[Excerpts from a dataset]
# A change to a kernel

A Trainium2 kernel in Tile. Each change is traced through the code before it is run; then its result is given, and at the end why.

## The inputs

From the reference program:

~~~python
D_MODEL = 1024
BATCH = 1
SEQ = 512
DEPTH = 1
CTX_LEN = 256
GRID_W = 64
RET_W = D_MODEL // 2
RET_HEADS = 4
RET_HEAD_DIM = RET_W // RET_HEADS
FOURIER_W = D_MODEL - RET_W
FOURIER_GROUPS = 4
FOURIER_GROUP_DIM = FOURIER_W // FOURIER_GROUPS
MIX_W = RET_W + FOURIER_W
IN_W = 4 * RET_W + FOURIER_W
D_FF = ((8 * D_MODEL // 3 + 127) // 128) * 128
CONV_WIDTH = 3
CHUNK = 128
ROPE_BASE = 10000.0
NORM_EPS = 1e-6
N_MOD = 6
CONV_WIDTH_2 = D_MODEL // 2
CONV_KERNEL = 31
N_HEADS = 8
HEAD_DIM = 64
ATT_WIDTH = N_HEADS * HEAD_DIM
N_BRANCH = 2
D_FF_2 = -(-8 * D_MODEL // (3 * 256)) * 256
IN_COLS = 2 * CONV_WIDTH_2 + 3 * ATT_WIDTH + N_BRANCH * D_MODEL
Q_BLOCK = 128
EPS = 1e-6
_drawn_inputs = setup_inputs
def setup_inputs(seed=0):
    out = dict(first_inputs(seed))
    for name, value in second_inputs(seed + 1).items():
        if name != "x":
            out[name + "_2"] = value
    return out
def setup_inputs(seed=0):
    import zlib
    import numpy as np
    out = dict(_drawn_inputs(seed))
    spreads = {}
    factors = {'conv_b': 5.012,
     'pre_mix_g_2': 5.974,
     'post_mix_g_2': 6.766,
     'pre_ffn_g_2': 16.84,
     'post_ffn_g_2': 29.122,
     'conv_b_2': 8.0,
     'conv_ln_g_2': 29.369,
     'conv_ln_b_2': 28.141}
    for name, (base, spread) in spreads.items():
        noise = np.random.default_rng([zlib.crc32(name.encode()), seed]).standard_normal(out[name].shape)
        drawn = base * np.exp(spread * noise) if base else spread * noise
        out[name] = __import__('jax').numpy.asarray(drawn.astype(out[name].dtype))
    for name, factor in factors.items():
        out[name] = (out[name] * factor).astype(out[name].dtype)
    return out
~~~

- What is expected -
Word for word, output the lines of the data from its first line through the line where "for name, factor" appears, and stop there.

- Answer to this problem -
# A change to a kernel

A Trainium2 kernel in Tile. Each change is traced through the code before it is run; then its result is given, and at the end why.

## The inputs

From the reference program:

~~~python
D_MODEL = 1024
BATCH = 1
SEQ = 512
DEPTH = 1
CTX_LEN = 256
GRID_W = 64
RET_W = D_MODEL // 2
RET_HEADS = 4
RET_HEAD_DIM = RET_W // RET_HEADS
FOURIER_W = D_MODEL - RET_W
FOURIER_GROUPS = 4
FOURIER_GROUP_DIM = FOURIER_W // FOURIER_GROUPS
MIX_W = RET_W + FOURIER_W
IN_W = 4 * RET_W + FOURIER_W
D_FF = ((8 * D_MODEL // 3 + 127) // 128) * 128
CONV_WIDTH = 3
CHUNK = 128
ROPE_BASE = 10000.0
NORM_EPS = 1e-6
N_MOD = 6
CONV_WIDTH_2 = D_MODEL // 2
CONV_KERNEL = 31
N_HEADS = 8
HEAD_DIM = 64
ATT_WIDTH = N_HEADS * HEAD_DIM
N_BRANCH = 2
D_FF_2 = -(-8 * D_MODEL // (3 * 256)) * 256
IN_COLS = 2 * CONV_WIDTH_2 + 3 * ATT_WIDTH + N_BRANCH * D_MODEL
Q_BLOCK = 128
EPS = 1e-6
_drawn_inputs = setup_inputs
def setup_inputs(seed=0):
    out = dict(first_inputs(seed))
    for name, value in second_inputs(seed + 1).items():
        if name != "x":
            out[name + "_2"] = value
    return out
def setup_inputs(seed=0):
    import zlib
    import numpy as np
    out = dict(_drawn_inputs(seed))
    spreads = {}
    factors = {'conv_b': 5.012,
     'pre_mix_g_2': 5.974,
     'post_mix_g_2': 6.766,
     'pre_ffn_g_2': 16.84,
     'post_ffn_g_2': 29.122,
     'conv_b_2': 8.0,
     'conv_ln_g_2': 29.369,
     'conv_ln_b_2': 28.141}
    for name, (base, spread) in spreads.items():
        noise = np.random.default_rng([zlib.crc32(name.encode()), seed]).standard_normal(out[name].shape)
        drawn = base * np.exp(spread * noise) if base else spread * noise
        out[name] = __import__('jax').numpy.asarray(drawn.astype(out[name].dtype))
    for name, factor in factors.items():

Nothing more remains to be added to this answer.